Records to use:
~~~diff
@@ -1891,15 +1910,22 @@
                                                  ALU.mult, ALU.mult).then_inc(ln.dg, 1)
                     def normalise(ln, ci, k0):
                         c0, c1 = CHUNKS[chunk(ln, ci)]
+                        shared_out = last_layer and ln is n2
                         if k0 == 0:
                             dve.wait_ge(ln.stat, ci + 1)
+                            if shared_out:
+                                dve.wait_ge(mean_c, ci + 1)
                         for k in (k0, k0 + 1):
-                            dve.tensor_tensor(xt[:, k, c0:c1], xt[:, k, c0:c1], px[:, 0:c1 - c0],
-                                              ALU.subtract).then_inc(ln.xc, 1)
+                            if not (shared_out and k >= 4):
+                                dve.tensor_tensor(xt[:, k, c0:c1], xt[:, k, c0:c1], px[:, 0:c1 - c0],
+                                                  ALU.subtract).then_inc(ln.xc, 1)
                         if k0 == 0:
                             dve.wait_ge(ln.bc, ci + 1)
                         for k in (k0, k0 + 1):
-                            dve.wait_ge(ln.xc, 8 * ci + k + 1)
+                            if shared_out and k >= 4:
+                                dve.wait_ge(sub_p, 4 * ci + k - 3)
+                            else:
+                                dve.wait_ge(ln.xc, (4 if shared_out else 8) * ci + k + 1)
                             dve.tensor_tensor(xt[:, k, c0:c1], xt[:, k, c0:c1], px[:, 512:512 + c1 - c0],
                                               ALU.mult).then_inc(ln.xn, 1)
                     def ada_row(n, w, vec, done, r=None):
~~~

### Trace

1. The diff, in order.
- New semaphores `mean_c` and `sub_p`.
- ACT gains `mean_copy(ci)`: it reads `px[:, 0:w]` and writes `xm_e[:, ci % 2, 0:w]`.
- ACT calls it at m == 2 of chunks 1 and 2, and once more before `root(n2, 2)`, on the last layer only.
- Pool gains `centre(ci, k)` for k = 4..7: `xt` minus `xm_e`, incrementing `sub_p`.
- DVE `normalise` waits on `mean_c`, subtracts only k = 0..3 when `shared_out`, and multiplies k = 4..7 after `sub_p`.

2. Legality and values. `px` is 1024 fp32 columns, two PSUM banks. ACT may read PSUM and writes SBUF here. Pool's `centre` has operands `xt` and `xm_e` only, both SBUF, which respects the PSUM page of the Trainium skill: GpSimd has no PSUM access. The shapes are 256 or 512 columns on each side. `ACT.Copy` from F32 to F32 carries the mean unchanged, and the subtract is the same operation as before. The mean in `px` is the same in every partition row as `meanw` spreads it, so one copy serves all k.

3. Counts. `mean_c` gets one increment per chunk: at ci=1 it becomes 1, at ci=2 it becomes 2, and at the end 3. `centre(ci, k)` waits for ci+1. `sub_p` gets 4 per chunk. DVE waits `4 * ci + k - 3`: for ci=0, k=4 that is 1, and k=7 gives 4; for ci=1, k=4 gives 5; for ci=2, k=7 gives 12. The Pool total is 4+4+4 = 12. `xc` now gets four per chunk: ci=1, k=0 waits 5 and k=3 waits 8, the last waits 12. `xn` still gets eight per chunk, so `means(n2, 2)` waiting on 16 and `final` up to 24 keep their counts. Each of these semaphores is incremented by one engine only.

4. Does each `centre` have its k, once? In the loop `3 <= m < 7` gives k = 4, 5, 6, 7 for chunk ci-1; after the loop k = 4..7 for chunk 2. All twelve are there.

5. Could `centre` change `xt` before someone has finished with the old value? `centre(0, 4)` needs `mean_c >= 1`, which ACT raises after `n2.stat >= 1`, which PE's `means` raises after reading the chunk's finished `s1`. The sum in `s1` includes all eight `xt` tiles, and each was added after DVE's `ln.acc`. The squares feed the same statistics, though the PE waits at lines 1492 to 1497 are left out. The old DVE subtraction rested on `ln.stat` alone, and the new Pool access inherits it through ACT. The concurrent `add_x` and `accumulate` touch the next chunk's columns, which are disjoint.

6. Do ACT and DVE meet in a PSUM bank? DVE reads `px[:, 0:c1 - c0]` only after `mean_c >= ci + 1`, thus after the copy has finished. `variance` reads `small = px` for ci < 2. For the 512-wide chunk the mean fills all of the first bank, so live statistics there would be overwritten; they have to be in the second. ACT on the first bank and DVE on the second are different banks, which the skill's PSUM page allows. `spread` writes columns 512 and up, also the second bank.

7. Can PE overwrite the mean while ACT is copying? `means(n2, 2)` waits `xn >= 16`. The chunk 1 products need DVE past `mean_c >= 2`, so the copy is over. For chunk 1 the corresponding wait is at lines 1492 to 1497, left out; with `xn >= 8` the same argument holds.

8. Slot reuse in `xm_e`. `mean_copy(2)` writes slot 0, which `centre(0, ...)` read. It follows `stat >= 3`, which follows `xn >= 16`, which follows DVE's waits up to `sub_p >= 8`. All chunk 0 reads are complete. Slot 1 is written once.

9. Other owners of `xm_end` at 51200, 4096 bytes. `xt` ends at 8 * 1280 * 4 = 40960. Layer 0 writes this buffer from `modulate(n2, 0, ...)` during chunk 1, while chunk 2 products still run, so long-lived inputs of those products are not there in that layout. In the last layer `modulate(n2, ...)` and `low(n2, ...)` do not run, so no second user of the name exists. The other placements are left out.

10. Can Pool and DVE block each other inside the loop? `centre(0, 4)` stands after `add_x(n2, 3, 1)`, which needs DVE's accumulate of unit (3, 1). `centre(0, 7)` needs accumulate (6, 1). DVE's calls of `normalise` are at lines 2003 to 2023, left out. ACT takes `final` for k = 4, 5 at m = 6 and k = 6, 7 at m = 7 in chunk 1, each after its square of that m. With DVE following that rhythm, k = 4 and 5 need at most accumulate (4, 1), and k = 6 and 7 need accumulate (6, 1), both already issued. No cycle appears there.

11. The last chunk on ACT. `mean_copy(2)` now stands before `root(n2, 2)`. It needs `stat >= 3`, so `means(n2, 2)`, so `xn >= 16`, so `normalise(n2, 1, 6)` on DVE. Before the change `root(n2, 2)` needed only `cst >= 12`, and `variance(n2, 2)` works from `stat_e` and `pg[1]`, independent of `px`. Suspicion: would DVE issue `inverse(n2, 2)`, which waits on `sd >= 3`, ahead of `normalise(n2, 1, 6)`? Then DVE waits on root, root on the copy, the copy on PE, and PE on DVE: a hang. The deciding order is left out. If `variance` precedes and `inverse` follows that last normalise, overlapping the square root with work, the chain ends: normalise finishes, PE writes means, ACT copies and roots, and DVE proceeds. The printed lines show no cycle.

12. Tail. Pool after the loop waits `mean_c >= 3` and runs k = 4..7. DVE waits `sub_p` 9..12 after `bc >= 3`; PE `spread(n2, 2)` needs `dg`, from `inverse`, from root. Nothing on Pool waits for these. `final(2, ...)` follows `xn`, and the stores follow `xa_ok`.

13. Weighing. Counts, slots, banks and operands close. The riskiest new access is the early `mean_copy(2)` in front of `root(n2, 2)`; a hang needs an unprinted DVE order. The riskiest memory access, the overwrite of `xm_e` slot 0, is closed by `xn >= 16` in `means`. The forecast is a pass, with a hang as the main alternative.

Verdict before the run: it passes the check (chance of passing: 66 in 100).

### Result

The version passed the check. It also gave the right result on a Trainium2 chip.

Exercise brief: Among the lines of the data above, find those with the word "gains" and show them.

Solution to the exercise:
- ACT gains `mean_copy(ci)`: it reads `px[:, 0:w]` and writes `xm_e[:, ci % 2, 0:w]`.
- Pool gains `centre(ci, k)` for k = 4..7: `xt` minus `xm_e`, incrementing `sub_p`.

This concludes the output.